Records for this exercise

▬▬▬▬▬▬▬▬▬▬

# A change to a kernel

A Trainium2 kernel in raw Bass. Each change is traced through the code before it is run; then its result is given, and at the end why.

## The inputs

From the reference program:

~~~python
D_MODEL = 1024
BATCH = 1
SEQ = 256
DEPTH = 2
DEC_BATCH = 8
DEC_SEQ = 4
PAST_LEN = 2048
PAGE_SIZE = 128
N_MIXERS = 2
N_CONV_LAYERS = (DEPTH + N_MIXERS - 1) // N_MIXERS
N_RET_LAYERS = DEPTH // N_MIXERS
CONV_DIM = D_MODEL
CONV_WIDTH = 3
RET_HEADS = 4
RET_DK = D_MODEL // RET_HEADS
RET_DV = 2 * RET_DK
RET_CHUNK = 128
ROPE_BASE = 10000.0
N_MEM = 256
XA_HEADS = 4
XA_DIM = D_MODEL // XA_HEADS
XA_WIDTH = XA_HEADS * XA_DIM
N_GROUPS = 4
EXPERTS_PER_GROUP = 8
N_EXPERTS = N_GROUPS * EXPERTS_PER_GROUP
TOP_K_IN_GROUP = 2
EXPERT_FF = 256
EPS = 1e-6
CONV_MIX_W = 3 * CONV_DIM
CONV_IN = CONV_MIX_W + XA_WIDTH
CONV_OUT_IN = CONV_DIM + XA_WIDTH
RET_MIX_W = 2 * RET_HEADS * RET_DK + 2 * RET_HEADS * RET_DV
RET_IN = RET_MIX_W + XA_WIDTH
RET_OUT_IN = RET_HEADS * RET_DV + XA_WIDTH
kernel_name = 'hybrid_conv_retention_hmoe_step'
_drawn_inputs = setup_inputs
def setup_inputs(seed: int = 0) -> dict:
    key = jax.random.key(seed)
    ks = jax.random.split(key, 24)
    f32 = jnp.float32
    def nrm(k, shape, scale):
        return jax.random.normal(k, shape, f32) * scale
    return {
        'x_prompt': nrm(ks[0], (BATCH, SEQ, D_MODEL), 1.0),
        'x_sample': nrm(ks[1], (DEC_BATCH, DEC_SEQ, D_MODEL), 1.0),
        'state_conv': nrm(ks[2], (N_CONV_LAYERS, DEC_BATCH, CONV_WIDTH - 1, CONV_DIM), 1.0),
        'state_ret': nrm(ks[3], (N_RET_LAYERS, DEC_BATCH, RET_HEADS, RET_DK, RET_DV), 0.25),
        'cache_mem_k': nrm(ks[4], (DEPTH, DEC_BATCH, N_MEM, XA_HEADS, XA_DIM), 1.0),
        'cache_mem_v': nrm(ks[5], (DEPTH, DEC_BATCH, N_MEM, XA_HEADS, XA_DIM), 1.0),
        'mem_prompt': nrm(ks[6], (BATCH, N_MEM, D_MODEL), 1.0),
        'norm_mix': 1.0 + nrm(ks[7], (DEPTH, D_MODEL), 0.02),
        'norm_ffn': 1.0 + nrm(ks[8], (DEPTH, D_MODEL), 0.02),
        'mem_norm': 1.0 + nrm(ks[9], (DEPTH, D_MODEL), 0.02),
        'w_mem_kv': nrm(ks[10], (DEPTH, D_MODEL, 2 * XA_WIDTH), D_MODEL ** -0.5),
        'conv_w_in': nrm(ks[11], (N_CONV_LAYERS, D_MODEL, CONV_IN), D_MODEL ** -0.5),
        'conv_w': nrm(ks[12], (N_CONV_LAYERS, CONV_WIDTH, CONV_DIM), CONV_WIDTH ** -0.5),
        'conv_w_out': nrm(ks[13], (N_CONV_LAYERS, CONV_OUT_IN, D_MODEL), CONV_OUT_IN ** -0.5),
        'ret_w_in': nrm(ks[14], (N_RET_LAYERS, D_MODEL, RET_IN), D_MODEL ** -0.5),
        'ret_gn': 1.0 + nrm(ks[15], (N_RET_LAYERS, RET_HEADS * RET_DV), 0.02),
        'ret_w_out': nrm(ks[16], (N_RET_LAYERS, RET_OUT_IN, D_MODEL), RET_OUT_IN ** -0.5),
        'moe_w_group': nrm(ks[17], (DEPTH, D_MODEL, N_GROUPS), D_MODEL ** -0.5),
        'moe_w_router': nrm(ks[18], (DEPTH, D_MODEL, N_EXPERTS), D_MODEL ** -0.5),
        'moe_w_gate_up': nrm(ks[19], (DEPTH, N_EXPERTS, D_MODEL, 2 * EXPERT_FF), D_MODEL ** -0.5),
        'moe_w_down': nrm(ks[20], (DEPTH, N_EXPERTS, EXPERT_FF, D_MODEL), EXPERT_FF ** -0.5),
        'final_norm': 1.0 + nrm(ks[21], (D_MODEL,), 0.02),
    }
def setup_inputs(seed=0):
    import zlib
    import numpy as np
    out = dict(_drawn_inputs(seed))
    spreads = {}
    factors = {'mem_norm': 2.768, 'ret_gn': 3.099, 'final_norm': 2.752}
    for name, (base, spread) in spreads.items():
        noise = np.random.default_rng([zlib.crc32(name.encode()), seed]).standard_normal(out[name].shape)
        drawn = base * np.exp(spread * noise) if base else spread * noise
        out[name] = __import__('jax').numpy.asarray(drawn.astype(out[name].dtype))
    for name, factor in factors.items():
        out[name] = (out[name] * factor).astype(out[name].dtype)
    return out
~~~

▬▬▬▬▬▬▬▬▬▬

Aim of the exercise
Exact duplication is required for the lines above, from the line that contains "f32 = jnp.float32" to the line that contains "D_MODEL, CONV_IN), D_MODEL", inclusive; omit all others.

Response to the task
    f32 = jnp.float32
    def nrm(k, shape, scale):
        return jax.random.normal(k, shape, f32) * scale
    return {
        'x_prompt': nrm(ks[0], (BATCH, SEQ, D_MODEL), 1.0),
        'x_sample': nrm(ks[1], (DEC_BATCH, DEC_SEQ, D_MODEL), 1.0),
        'state_conv': nrm(ks[2], (N_CONV_LAYERS, DEC_BATCH, CONV_WIDTH - 1, CONV_DIM), 1.0),
        'state_ret': nrm(ks[3], (N_RET_LAYERS, DEC_BATCH, RET_HEADS, RET_DK, RET_DV), 0.25),
        'cache_mem_k': nrm(ks[4], (DEPTH, DEC_BATCH, N_MEM, XA_HEADS, XA_DIM), 1.0),
        'cache_mem_v': nrm(ks[5], (DEPTH, DEC_BATCH, N_MEM, XA_HEADS, XA_DIM), 1.0),
        'mem_prompt': nrm(ks[6], (BATCH, N_MEM, D_MODEL), 1.0),
        'norm_mix': 1.0 + nrm(ks[7], (DEPTH, D_MODEL), 0.02),
        'norm_ffn': 1.0 + nrm(ks[8], (DEPTH, D_MODEL), 0.02),
        'mem_norm': 1.0 + nrm(ks[9], (DEPTH, D_MODEL), 0.02),
        'w_mem_kv': nrm(ks[10], (DEPTH, D_MODEL, 2 * XA_WIDTH), D_MODEL ** -0.5),
        'conv_w_in': nrm(ks[11], (N_CONV_LAYERS, D_MODEL, CONV_IN), D_MODEL ** -0.5),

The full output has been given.